**DATASET ENTRIES**:
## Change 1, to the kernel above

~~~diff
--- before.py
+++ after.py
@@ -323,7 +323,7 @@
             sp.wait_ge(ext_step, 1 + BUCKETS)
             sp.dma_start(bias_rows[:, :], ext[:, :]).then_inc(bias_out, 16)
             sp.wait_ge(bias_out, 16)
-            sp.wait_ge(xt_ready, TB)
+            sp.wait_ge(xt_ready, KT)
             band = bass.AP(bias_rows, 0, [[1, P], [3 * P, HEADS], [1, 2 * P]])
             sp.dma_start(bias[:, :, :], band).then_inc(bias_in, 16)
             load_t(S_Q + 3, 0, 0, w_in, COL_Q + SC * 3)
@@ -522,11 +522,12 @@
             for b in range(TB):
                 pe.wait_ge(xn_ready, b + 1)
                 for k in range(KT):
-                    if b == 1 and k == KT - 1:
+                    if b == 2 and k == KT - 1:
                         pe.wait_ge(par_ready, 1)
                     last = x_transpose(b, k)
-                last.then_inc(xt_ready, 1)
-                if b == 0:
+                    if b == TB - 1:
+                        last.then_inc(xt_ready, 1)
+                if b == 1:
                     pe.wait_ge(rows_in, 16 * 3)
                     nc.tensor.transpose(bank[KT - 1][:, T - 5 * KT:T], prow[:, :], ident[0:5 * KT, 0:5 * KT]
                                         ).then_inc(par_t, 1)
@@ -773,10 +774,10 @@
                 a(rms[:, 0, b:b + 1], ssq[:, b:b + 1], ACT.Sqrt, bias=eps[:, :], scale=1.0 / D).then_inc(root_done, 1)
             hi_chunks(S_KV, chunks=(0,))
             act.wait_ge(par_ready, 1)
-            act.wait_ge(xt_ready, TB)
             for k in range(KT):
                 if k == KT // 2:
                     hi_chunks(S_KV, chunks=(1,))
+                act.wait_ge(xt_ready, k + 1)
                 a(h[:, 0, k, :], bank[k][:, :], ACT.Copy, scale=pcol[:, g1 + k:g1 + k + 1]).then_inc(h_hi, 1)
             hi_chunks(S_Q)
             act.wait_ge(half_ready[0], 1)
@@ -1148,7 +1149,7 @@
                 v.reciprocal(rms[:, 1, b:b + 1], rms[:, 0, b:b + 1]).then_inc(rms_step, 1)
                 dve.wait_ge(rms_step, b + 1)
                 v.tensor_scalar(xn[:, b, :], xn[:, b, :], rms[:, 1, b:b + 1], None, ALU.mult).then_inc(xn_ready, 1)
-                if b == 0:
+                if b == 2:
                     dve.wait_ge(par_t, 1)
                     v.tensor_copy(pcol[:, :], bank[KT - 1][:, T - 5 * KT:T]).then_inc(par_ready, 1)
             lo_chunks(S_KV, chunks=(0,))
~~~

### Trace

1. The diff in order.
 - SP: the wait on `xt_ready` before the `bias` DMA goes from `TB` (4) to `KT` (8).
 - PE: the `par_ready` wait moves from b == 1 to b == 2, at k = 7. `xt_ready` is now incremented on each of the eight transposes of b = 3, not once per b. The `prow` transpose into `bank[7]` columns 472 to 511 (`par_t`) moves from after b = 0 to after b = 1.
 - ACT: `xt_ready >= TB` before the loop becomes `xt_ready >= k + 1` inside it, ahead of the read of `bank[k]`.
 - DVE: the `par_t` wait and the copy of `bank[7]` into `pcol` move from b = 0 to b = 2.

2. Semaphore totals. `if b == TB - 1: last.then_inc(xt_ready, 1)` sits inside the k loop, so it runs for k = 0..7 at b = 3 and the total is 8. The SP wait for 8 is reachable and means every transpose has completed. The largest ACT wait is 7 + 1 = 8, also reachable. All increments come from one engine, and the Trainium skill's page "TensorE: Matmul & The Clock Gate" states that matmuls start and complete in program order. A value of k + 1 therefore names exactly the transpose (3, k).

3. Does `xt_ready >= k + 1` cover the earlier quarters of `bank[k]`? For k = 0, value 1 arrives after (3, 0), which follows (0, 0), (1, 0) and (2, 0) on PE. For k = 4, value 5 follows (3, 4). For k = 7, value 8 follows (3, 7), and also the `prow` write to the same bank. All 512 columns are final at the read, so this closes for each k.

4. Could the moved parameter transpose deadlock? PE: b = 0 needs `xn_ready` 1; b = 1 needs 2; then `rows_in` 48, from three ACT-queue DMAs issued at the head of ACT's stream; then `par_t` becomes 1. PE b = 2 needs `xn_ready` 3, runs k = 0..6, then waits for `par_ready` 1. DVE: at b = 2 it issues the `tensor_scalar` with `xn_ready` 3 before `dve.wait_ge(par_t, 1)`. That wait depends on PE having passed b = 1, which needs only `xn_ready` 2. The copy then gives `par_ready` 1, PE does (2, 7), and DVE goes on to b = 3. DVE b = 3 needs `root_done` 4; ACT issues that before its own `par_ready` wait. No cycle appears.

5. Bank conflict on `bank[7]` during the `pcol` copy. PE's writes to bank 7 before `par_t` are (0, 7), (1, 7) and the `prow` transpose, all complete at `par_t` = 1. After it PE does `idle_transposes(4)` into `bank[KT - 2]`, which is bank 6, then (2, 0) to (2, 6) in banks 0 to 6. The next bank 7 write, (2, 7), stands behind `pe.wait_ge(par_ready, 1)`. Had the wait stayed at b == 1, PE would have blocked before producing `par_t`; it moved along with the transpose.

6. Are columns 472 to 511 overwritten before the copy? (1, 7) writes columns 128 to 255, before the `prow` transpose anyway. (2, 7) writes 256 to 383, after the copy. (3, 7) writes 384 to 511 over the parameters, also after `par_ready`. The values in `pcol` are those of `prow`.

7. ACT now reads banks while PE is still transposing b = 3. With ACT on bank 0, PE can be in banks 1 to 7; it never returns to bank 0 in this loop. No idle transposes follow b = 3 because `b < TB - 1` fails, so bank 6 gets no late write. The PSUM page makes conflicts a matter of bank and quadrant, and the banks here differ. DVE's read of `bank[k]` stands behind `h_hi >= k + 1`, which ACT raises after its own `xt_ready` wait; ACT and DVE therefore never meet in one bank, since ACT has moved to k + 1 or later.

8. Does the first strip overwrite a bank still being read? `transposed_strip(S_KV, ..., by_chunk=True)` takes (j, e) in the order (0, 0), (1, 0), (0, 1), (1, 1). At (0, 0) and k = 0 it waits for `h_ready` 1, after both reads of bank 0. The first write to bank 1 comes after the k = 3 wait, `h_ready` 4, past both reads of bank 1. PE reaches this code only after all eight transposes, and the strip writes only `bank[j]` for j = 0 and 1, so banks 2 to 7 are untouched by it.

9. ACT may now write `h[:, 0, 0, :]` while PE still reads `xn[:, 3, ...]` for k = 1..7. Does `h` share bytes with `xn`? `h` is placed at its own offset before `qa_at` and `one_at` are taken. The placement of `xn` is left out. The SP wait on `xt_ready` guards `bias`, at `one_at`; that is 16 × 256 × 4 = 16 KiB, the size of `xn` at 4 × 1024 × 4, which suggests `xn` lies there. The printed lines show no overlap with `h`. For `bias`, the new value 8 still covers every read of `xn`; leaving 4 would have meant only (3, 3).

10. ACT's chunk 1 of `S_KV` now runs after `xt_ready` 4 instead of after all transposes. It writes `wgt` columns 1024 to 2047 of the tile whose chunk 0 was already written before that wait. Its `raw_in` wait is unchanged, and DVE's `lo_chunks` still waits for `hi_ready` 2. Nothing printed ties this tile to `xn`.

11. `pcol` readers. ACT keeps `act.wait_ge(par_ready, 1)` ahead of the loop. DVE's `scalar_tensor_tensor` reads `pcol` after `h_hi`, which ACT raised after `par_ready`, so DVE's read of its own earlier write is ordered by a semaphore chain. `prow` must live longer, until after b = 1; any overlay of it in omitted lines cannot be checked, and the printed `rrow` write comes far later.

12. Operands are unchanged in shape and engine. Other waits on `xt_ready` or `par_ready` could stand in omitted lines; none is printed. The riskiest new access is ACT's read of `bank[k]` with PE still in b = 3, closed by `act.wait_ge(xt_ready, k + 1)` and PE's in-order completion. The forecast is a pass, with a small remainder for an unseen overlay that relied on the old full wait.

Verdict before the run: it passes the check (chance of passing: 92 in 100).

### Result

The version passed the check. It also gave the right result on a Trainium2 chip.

**TASK BRIEF**: Write down, word for word, the lines above from the one containing "5. Bank conflict" through the one containing "7. ACT now reads", both ends included.

**YOUR SOLUTION**:
5. Bank conflict on `bank[7]` during the `pcol` copy. PE's writes to bank 7 before `par_t` are (0, 7), (1, 7) and the `prow` transpose, all complete at `par_t` = 1. After it PE does `idle_transposes(4)` into `bank[KT - 2]`, which is bank 6, then (2, 0) to (2, 6) in banks 0 to 6. The next bank 7 write, (2, 7), stands behind `pe.wait_ge(par_ready, 1)`. Had the wait stayed at b == 1, PE would have blocked before producing `par_t`; it moved along with the transpose.

6. Are columns 472 to 511 overwritten before the copy? (1, 7) writes columns 128 to 255, before the `prow` transpose anyway. (2, 7) writes 256 to 383, after the copy. (3, 7) writes 384 to 511 over the parameters, also after `par_ready`. The values in `pcol` are those of `prow`.

7. ACT now reads banks while PE is still transposing b = 3. With ACT on bank 0, PE can be in banks 1 to 7; it never returns to bank 0 in this loop. No idle transposes follow b = 3 because `b < TB - 1` fails, so bank 6 gets no late write. The PSUM page makes conflicts a matter of bank and quadrant, and the banks here differ. DVE's read of `bank[k]` stands behind `h_hi >= k + 1`, which ACT raises after its own `xt_ready` wait; ACT and DVE therefore never meet in one bank, since ACT has moved to k + 1 or later.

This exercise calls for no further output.